Records excerpted from a collection
•••••

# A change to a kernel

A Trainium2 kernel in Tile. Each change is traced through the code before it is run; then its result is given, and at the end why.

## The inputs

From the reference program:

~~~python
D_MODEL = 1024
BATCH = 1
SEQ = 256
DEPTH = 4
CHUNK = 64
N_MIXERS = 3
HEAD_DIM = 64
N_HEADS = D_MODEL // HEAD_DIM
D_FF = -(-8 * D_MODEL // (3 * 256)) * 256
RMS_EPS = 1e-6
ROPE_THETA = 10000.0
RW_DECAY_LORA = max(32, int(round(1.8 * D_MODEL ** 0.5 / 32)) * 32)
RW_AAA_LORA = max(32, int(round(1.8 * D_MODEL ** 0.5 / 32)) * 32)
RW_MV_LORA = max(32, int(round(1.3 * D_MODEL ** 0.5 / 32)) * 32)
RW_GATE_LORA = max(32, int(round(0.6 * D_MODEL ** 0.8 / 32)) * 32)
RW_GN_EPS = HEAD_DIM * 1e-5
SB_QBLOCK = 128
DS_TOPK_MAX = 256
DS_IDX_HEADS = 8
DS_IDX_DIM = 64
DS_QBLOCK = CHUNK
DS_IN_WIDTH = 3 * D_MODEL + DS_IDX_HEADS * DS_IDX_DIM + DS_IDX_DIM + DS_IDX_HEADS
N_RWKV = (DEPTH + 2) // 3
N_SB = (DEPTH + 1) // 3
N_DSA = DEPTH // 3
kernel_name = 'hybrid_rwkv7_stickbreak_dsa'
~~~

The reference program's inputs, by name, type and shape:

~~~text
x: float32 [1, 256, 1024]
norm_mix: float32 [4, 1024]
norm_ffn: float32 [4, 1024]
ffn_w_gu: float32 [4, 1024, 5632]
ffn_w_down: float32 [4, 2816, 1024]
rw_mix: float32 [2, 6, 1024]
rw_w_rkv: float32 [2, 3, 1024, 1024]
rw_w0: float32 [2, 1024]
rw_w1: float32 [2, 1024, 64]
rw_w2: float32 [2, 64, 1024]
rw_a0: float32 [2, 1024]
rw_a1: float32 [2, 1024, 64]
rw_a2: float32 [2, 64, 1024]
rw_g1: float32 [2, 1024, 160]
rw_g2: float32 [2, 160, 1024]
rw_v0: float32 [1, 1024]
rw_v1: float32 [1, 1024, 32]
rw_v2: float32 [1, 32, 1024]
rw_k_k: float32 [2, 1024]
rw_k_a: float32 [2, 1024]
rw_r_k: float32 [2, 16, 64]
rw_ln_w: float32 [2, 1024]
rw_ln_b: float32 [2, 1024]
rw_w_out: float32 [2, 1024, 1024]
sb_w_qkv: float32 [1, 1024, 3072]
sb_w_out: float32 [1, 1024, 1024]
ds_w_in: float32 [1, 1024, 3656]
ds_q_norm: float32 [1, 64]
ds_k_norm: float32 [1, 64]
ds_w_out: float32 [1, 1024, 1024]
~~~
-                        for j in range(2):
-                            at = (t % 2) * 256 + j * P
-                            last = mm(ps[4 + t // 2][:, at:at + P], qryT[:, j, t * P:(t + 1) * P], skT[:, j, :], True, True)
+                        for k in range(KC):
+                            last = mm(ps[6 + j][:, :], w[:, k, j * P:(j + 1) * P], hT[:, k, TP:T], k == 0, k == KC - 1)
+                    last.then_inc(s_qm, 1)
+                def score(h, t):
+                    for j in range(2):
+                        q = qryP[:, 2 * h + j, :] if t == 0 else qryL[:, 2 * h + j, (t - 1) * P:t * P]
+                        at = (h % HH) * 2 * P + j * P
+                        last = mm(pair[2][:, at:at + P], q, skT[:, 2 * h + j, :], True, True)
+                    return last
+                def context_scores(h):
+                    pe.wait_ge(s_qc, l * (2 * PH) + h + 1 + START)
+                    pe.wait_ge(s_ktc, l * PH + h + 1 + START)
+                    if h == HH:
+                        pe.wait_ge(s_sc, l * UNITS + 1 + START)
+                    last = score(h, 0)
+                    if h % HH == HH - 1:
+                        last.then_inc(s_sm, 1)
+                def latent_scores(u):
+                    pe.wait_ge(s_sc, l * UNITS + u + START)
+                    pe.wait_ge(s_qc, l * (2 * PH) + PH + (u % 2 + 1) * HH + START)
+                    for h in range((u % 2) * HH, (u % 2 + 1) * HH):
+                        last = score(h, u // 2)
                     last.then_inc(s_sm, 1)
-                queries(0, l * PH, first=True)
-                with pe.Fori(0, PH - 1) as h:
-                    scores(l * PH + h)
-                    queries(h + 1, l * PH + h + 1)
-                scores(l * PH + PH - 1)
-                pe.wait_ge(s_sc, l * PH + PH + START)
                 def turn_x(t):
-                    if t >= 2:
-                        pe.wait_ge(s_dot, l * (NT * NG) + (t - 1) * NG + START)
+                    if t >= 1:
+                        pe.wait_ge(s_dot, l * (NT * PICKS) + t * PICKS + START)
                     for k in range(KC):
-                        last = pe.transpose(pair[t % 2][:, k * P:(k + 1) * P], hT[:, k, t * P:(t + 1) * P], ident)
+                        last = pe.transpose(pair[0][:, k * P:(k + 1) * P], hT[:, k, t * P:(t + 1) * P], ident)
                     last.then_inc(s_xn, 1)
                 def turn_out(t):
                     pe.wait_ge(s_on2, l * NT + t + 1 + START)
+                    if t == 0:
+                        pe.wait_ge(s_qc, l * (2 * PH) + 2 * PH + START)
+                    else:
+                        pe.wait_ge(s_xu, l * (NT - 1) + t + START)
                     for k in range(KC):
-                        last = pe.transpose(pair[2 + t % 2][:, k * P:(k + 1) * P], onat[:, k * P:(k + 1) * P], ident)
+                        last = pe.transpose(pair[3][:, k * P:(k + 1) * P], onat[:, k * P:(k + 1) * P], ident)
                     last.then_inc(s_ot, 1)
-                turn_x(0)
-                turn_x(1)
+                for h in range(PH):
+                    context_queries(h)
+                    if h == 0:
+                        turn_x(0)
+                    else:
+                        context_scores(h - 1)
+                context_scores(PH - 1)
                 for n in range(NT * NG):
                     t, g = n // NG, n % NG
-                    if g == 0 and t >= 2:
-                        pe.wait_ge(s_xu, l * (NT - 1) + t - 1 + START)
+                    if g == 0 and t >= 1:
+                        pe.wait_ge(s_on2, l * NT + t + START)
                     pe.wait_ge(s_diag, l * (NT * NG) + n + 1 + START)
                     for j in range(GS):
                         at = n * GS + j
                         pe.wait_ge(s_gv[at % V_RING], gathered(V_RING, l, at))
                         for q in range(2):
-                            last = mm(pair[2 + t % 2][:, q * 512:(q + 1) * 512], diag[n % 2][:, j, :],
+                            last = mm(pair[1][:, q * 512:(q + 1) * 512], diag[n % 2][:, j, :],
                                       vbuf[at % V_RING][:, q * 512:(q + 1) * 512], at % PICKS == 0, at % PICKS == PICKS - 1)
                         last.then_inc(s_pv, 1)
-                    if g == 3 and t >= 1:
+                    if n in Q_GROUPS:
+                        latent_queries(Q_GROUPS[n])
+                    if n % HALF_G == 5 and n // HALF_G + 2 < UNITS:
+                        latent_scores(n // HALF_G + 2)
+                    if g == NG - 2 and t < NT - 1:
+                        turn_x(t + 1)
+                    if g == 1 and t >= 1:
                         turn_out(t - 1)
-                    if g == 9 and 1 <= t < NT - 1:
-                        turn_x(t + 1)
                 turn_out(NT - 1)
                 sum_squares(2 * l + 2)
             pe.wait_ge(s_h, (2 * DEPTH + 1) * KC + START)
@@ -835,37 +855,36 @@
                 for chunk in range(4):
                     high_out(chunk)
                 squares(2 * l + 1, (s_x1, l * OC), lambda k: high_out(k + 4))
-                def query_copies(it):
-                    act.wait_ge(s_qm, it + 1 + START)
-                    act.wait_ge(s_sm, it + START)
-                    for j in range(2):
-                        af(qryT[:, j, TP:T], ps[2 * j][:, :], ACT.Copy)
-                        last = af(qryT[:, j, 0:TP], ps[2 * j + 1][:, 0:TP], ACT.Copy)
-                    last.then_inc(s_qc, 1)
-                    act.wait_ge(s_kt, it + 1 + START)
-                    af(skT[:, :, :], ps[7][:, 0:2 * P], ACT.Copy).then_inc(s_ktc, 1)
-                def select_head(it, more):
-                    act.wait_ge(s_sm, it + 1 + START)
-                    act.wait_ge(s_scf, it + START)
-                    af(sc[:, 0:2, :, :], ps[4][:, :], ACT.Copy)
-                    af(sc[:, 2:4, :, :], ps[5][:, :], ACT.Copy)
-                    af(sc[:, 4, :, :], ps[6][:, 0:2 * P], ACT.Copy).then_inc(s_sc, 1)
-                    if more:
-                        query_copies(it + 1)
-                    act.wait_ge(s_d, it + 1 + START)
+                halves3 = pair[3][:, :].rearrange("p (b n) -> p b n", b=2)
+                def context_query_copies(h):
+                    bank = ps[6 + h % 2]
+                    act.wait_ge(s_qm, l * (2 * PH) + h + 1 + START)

•••••

In the entries above, the lines between the one holding "kernel_name = 'hybrid_rwkv7_stickbreak_dsa'" and the one holding "rw_w2: float32 [2, 64, 1024]", inclusive, are to be printed exactly as written, and those alone.

kernel_name = 'hybrid_rwkv7_stickbreak_dsa'
~~~

The reference program's inputs, by name, type and shape:

~~~text
x: float32 [1, 256, 1024]
norm_mix: float32 [4, 1024]
norm_ffn: float32 [4, 1024]
ffn_w_gu: float32 [4, 1024, 5632]
ffn_w_down: float32 [4, 2816, 1024]
rw_mix: float32 [2, 6, 1024]
rw_w_rkv: float32 [2, 3, 1024, 1024]
rw_w0: float32 [2, 1024]
rw_w1: float32 [2, 1024, 64]
rw_w2: float32 [2, 64, 1024]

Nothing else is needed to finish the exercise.